- Assignment
Nothing outside the range below should be printed. Output exactly the lines from the line with "To carry over. When units" to the line with "### A second try, on top of the first", both included.

-- Material to process follows --

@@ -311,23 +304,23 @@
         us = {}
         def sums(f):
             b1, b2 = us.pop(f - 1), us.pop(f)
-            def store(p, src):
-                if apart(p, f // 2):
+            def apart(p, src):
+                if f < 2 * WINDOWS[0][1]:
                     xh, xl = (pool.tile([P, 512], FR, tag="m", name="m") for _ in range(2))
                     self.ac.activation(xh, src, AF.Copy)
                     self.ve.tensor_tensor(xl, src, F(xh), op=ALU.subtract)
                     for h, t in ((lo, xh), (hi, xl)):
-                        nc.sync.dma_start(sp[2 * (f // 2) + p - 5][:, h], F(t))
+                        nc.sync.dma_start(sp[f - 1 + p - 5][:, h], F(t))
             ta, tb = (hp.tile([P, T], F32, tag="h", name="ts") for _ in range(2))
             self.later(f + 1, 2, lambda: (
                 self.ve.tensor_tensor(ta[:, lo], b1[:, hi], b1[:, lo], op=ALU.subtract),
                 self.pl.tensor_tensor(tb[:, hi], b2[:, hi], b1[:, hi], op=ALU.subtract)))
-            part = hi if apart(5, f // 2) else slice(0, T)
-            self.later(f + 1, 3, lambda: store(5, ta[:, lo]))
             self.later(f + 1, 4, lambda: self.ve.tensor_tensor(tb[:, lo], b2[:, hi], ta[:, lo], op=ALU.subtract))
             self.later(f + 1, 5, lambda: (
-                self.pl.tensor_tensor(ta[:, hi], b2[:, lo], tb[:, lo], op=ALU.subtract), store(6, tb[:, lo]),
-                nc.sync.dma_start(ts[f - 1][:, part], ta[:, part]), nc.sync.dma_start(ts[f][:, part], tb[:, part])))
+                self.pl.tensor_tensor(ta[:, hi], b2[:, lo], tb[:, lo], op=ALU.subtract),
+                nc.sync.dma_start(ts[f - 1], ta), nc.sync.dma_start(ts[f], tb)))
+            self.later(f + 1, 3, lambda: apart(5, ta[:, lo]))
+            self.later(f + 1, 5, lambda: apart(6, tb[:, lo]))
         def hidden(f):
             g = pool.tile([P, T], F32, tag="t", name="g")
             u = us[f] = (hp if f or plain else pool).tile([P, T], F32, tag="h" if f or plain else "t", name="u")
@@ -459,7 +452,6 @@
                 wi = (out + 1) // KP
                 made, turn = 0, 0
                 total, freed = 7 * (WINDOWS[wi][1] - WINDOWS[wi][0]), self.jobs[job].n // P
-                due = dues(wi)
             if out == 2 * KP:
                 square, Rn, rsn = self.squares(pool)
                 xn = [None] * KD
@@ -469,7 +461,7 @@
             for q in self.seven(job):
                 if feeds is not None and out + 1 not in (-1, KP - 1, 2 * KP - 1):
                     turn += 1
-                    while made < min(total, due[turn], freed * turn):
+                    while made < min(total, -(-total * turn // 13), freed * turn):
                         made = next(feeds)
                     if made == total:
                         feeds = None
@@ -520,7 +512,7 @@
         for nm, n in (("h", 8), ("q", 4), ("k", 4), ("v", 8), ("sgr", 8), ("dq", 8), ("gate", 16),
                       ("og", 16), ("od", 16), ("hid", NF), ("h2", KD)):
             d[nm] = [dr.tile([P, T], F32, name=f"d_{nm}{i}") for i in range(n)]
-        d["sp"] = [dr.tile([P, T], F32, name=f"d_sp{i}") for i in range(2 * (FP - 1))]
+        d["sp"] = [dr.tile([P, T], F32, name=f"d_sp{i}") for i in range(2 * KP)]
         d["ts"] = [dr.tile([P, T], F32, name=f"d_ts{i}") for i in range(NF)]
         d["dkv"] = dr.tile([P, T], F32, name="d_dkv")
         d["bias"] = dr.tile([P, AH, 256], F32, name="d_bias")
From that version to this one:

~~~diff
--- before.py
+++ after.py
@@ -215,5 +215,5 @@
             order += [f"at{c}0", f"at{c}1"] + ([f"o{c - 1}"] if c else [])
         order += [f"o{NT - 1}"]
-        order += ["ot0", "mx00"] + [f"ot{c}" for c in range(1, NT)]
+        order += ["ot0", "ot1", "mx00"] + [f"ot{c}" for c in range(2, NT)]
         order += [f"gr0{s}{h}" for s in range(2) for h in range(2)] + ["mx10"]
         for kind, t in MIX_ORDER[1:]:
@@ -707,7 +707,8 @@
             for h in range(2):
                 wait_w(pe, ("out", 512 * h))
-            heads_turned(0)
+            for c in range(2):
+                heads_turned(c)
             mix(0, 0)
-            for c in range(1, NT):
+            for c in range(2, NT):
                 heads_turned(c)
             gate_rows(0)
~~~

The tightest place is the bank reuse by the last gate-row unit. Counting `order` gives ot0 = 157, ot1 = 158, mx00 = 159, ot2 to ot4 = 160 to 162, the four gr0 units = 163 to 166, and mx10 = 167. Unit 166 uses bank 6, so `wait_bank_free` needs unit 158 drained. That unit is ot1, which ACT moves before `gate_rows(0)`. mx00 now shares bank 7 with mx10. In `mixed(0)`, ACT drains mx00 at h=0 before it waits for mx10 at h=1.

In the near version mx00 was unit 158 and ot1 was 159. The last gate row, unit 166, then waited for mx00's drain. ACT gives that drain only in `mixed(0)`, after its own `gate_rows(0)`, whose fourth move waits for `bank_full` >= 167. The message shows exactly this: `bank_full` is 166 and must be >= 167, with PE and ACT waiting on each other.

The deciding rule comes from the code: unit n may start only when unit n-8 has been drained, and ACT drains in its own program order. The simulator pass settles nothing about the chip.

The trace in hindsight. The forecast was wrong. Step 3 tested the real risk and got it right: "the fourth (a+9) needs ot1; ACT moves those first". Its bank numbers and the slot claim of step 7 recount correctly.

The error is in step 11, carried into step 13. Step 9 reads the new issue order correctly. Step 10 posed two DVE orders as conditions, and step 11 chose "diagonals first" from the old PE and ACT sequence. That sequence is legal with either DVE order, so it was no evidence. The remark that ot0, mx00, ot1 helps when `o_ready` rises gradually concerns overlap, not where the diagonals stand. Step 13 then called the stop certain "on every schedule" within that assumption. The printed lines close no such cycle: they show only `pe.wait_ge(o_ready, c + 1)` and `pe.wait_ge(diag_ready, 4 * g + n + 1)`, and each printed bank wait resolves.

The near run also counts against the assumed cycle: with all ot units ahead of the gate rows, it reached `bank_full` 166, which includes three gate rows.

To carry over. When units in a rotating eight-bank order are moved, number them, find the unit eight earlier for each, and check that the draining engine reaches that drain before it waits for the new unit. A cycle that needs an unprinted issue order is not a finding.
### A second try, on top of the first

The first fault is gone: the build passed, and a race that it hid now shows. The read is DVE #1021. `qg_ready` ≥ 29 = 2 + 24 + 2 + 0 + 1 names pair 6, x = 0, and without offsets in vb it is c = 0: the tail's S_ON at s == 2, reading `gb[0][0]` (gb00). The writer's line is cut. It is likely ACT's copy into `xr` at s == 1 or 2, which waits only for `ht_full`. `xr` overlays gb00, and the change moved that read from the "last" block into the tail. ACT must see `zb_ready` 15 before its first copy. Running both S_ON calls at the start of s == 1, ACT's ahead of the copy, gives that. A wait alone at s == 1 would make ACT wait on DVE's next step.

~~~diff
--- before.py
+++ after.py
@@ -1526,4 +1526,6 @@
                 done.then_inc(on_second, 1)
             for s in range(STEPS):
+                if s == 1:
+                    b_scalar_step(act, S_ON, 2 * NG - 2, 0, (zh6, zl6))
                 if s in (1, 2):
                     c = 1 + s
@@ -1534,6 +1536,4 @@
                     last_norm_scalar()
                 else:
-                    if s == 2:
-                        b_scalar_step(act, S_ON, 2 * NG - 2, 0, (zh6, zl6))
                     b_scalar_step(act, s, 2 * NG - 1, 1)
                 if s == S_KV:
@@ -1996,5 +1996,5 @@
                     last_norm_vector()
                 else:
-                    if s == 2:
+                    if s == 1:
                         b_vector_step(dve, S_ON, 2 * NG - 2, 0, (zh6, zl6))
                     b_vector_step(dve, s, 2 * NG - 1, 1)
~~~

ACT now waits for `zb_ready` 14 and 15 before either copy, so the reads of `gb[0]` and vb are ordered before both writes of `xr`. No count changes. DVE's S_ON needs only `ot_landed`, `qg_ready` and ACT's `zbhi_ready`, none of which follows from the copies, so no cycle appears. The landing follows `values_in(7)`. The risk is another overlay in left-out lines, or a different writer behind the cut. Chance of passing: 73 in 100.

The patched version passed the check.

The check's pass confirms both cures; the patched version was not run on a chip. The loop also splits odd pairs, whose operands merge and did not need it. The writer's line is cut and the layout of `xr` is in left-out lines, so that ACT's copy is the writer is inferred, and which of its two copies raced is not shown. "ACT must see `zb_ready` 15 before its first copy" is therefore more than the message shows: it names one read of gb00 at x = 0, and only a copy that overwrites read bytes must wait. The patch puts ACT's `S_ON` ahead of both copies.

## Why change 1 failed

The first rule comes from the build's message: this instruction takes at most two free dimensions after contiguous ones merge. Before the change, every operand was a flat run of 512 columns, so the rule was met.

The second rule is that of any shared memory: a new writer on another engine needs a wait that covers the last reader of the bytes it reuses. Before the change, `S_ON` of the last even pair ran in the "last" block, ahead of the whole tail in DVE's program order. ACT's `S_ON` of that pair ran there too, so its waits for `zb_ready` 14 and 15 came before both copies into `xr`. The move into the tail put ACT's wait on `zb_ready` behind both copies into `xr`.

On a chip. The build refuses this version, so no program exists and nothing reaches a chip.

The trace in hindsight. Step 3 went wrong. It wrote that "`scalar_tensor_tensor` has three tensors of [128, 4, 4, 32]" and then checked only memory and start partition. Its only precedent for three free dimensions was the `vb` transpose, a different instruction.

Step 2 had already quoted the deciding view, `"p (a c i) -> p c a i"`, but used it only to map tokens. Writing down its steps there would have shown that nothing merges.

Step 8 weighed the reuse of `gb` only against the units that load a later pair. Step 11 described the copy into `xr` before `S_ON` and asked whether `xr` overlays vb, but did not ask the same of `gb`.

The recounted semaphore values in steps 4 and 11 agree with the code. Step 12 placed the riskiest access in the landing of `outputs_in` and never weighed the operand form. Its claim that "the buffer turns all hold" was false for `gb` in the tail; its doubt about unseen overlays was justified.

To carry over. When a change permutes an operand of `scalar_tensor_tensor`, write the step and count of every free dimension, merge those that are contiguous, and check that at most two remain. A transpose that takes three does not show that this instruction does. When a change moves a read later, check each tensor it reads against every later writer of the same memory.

-- Material to process concluded --

- Answer to the exercise
To carry over. When units in a rotating eight-bank order are moved, number them, find the unit eight earlier for each, and check that the draining engine reaches that drain before it waits for the new unit. A cycle that needs an unprinted issue order is not a finding.
### A second try, on top of the first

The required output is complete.